- **AIM OF THE EXERCISE**
The lines from the start of the listing through the line containing "- Routing is" should be printed exactly, and no other lines should be printed.

- **INFORMATION**
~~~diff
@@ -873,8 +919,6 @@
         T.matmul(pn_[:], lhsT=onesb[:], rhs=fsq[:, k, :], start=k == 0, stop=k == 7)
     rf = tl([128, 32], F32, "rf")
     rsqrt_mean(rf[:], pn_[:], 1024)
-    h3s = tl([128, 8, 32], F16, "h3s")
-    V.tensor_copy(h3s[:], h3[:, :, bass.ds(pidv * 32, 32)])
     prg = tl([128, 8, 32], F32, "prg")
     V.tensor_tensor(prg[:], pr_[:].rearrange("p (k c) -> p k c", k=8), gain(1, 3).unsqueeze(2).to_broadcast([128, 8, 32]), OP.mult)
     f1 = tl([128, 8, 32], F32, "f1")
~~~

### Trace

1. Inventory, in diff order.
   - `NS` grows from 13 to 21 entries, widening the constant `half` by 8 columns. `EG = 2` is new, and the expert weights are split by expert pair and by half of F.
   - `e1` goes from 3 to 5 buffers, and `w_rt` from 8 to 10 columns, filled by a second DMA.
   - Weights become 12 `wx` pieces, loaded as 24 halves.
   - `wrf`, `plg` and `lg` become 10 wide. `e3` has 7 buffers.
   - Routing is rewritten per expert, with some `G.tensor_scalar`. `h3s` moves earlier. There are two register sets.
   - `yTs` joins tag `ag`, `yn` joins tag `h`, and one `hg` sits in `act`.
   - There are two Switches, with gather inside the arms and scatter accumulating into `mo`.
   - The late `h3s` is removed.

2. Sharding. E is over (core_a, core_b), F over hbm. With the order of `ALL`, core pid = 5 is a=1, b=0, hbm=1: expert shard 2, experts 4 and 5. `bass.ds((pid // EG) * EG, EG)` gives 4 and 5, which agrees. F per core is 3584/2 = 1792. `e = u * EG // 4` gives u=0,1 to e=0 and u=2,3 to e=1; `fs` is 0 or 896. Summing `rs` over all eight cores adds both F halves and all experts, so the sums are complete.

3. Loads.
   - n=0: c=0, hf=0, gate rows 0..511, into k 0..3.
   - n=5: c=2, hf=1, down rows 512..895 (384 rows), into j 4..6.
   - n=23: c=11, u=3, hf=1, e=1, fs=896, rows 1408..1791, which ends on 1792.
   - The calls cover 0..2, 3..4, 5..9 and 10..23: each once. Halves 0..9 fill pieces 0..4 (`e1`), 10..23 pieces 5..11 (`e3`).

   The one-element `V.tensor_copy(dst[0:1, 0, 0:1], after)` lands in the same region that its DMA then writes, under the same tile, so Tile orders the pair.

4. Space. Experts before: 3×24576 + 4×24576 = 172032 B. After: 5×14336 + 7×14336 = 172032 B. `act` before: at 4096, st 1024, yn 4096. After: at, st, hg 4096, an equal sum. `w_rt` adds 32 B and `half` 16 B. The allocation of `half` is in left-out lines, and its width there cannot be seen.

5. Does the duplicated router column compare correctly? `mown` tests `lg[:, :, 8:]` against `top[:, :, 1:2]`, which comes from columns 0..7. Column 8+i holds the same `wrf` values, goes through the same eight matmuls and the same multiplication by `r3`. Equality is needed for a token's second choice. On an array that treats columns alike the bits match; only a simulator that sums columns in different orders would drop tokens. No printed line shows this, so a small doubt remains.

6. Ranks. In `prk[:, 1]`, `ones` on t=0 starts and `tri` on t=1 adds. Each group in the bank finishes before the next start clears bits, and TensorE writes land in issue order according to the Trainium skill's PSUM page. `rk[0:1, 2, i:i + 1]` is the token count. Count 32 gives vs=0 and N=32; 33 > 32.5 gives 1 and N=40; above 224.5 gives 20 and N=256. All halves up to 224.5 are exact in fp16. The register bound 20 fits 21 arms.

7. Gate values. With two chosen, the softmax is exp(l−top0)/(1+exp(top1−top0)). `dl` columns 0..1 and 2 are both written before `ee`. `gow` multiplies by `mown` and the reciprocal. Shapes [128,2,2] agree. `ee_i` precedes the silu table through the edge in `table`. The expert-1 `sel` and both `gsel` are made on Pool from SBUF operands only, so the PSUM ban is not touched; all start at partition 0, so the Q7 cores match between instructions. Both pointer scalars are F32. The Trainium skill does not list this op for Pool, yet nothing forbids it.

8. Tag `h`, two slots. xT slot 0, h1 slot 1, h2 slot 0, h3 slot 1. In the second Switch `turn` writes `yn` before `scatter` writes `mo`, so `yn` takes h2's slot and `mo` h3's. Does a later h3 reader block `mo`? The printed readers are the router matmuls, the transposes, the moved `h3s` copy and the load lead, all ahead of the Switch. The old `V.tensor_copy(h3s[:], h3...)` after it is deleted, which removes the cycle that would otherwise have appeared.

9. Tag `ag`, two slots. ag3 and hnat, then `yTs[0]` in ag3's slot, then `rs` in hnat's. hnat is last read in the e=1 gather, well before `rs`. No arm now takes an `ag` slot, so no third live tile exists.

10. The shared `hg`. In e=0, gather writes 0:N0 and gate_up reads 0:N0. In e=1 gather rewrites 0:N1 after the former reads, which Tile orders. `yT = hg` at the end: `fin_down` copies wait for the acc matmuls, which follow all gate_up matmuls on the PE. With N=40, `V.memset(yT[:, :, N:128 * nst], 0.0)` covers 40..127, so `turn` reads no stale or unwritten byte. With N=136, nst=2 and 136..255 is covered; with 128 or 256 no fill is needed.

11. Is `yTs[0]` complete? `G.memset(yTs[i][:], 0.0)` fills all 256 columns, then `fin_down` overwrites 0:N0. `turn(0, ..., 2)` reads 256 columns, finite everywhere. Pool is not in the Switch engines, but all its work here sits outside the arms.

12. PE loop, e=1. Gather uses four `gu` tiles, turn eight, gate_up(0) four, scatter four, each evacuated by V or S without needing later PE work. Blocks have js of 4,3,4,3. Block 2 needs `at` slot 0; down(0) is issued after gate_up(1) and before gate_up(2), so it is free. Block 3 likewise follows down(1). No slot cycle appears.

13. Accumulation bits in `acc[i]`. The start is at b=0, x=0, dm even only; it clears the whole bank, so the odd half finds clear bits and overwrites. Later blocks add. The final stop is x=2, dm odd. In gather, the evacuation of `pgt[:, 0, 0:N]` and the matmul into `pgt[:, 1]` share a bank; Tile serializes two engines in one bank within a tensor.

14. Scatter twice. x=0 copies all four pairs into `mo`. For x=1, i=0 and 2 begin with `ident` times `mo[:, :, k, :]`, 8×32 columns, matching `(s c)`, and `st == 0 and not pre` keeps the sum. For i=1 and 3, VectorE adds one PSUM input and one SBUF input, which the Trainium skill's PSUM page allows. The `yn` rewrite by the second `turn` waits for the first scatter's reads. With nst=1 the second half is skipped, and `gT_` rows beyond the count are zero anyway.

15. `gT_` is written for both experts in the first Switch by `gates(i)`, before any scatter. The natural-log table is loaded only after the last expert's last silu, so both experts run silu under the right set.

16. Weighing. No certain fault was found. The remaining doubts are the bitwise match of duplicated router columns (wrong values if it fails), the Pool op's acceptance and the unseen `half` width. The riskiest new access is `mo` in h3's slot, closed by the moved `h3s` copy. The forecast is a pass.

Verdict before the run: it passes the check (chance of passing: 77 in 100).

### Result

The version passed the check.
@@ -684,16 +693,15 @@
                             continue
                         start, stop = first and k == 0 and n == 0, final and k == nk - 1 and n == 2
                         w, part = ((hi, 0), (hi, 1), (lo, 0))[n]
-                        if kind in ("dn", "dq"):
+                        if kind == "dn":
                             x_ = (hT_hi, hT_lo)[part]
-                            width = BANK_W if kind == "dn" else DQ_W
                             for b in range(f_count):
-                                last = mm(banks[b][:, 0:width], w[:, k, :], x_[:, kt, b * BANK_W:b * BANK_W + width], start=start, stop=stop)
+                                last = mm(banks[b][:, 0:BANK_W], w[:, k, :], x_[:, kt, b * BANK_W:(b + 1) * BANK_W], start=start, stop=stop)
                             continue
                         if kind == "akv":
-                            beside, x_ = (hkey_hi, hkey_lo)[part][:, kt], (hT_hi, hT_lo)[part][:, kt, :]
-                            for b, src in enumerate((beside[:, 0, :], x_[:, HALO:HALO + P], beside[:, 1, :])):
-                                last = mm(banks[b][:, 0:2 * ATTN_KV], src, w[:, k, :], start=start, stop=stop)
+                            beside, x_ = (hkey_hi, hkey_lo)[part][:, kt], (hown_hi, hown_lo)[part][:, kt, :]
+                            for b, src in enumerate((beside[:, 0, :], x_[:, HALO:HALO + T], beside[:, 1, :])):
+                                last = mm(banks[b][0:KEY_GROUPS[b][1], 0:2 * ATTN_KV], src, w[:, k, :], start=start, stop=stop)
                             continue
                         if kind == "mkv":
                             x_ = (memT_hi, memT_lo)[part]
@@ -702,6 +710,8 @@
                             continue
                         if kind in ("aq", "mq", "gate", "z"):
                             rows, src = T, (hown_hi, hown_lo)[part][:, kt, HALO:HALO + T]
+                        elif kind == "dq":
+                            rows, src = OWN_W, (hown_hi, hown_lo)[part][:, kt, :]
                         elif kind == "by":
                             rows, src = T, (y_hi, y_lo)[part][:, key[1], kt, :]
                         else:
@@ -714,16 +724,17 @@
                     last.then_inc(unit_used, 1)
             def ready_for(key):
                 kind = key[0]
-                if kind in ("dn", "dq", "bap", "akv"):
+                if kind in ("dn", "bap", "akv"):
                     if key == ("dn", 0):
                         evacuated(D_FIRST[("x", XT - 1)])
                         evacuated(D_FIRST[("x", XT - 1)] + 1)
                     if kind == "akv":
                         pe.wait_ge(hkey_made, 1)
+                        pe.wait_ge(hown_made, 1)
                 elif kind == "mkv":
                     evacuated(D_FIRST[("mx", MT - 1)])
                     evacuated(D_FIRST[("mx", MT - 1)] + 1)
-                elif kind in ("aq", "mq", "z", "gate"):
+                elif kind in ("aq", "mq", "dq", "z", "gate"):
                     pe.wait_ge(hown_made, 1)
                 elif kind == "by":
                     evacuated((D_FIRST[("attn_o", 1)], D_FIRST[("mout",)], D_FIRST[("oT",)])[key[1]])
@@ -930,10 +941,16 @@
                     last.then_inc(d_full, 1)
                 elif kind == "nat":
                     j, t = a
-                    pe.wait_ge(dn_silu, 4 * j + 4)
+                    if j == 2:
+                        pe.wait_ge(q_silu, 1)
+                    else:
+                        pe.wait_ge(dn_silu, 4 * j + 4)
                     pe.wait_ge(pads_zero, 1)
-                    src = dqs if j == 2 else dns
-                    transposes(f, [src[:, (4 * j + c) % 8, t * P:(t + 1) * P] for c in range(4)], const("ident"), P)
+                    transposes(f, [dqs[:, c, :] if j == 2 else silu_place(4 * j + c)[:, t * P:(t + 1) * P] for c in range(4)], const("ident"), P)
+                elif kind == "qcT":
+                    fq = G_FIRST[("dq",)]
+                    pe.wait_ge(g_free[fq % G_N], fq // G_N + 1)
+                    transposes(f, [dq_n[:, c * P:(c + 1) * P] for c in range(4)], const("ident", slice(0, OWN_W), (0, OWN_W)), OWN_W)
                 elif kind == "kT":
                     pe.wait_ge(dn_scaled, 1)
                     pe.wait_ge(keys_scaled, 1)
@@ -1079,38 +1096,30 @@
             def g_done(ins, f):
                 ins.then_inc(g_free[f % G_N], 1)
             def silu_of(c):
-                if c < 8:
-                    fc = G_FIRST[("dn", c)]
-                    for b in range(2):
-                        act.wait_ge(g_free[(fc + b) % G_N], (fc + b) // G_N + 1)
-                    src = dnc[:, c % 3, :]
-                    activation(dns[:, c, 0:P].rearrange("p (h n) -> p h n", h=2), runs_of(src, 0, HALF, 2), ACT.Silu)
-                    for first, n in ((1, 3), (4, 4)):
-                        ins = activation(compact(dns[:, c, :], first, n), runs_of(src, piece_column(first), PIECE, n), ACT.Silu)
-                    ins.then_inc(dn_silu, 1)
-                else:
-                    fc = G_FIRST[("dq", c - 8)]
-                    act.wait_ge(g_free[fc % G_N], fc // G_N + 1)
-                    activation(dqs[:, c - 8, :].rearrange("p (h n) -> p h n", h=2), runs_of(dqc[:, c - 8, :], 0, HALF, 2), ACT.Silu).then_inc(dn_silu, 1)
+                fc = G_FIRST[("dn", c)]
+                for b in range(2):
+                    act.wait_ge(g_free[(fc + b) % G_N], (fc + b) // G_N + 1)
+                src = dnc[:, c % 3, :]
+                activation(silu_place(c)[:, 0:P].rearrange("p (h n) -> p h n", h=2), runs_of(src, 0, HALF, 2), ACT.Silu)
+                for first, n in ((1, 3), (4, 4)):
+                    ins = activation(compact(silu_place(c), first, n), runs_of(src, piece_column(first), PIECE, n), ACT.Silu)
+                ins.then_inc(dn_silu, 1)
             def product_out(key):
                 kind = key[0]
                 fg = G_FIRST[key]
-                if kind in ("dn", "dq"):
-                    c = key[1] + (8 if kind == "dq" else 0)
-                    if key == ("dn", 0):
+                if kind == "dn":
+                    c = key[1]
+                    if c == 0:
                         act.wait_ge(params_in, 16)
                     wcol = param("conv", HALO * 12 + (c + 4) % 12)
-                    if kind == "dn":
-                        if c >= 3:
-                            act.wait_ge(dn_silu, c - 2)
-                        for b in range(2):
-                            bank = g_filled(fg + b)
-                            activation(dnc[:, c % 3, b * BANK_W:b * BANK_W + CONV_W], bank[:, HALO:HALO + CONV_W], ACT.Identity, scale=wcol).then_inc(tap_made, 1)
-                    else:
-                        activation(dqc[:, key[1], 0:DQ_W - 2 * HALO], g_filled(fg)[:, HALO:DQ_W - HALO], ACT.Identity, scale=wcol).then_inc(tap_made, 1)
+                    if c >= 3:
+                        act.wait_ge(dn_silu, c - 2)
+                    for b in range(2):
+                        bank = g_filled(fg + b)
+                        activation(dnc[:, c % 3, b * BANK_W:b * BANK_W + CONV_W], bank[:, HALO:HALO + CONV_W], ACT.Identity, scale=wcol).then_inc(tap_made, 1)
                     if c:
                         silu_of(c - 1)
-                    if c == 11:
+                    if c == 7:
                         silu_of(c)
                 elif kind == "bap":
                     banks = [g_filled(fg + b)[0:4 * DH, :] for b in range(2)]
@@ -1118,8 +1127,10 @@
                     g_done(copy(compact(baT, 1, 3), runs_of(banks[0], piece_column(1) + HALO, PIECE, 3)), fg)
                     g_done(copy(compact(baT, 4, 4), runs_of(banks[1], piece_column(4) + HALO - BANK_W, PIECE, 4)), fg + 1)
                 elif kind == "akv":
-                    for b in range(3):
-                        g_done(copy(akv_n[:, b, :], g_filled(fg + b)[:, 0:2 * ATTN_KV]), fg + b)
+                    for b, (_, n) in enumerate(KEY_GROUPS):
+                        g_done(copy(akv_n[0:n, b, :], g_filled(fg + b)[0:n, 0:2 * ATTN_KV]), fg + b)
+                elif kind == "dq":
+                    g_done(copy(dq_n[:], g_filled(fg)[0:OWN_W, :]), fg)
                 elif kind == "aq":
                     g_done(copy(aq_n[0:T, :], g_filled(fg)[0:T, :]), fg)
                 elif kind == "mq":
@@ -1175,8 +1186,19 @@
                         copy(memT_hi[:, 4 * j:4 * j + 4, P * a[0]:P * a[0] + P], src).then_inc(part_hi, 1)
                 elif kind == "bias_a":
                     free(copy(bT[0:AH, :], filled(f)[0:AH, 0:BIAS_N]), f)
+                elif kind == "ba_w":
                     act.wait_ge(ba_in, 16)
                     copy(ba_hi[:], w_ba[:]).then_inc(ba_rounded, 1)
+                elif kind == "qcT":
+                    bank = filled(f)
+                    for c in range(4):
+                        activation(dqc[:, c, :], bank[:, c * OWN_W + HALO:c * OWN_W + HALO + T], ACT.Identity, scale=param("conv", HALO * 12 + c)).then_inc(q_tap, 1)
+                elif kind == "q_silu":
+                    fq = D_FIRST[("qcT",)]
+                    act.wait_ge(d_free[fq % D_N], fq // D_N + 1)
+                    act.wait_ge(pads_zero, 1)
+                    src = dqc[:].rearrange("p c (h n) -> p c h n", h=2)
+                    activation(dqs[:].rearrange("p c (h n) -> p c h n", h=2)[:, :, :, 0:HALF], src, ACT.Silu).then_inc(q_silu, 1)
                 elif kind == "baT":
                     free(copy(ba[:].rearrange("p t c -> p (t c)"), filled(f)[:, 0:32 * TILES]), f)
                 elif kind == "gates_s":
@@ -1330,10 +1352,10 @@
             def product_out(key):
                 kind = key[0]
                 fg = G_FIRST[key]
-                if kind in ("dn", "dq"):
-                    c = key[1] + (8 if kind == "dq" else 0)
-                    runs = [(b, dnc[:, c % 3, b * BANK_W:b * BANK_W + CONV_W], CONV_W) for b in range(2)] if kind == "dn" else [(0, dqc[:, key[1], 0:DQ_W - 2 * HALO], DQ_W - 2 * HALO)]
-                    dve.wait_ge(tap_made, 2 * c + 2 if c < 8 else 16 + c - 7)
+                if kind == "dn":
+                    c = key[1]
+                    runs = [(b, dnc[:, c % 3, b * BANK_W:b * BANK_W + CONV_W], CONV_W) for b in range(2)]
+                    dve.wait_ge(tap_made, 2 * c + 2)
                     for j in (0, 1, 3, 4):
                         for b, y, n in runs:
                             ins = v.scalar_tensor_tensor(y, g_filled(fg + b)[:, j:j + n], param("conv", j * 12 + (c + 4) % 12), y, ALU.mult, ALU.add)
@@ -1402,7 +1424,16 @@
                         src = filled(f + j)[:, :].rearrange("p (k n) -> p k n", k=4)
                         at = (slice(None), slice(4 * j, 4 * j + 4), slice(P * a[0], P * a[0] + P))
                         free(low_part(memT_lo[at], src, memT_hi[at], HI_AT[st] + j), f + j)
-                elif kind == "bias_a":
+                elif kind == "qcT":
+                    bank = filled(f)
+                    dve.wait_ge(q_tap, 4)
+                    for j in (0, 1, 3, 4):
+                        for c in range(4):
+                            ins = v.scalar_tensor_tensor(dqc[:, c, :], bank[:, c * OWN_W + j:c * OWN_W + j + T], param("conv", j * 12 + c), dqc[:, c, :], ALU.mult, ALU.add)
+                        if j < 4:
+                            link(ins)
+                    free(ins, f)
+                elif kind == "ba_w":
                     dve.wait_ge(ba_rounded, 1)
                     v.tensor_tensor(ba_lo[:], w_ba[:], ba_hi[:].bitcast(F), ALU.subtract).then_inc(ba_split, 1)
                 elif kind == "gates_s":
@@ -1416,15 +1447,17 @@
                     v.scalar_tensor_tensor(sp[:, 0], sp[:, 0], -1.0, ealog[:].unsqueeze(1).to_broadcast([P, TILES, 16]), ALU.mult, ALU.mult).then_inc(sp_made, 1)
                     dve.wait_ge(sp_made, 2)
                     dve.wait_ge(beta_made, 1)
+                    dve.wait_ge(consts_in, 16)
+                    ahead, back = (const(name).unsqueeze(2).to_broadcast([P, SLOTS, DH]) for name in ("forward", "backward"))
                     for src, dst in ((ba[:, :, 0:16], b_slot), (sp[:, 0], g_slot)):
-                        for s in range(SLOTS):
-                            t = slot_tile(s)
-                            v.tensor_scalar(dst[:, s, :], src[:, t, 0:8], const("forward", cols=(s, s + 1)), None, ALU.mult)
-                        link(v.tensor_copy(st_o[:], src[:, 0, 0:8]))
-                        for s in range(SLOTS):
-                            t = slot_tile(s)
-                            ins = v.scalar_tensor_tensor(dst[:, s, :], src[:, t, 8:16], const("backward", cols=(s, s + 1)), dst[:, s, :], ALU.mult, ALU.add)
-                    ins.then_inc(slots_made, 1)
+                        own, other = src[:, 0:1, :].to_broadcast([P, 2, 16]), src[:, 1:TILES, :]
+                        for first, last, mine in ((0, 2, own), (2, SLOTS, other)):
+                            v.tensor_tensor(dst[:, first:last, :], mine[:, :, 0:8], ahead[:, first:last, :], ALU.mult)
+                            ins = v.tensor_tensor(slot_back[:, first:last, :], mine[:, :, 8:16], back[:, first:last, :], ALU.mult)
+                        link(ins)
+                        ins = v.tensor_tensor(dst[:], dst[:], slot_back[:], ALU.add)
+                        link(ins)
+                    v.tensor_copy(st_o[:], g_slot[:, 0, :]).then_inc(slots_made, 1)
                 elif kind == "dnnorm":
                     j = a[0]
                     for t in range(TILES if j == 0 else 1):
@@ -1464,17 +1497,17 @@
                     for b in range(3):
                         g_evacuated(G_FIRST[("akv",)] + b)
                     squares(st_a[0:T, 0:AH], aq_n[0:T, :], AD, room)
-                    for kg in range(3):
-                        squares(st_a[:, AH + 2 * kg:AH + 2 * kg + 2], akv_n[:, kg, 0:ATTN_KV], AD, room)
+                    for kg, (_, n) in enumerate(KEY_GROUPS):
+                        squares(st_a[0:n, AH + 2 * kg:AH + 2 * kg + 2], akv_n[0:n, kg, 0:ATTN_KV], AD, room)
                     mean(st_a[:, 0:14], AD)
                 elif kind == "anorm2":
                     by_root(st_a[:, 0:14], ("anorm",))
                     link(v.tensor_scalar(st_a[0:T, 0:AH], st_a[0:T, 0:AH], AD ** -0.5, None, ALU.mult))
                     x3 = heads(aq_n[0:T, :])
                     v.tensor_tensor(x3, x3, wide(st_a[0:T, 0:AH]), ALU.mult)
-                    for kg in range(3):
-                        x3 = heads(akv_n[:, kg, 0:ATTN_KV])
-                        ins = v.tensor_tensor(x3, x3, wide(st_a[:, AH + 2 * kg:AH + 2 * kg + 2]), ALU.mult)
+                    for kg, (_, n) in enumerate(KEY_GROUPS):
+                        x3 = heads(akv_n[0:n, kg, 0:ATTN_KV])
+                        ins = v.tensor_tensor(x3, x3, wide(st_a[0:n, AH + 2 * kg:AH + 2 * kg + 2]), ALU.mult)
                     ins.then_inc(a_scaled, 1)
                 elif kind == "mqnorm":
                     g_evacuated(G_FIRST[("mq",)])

- **WRITTEN ANSWER**
~~~diff
@@ -873,8 +919,6 @@
         T.matmul(pn_[:], lhsT=onesb[:], rhs=fsq[:, k, :], start=k == 0, stop=k == 7)
     rf = tl([128, 32], F32, "rf")
     rsqrt_mean(rf[:], pn_[:], 1024)
-    h3s = tl([128, 8, 32], F16, "h3s")
-    V.tensor_copy(h3s[:], h3[:, :, bass.ds(pidv * 32, 32)])
     prg = tl([128, 8, 32], F32, "prg")
     V.tensor_tensor(prg[:], pr_[:].rearrange("p (k c) -> p k c", k=8), gain(1, 3).unsqueeze(2).to_broadcast([128, 8, 32]), OP.mult)
     f1 = tl([128, 8, 32], F32, "f1")
~~~

### Trace

1. Inventory, in diff order.
   - `NS` grows from 13 to 21 entries, widening the constant `half` by 8 columns. `EG = 2` is new, and the expert weights are split by expert pair and by half of F.
   - `e1` goes from 3 to 5 buffers, and `w_rt` from 8 to 10 columns, filled by a second DMA.
   - Weights become 12 `wx` pieces, loaded as 24 halves.
   - `wrf`, `plg` and `lg` become 10 wide. `e3` has 7 buffers.
   - Routing is rewritten per expert, with some `G.tensor_scalar`. `h3s` moves earlier. There are two register sets.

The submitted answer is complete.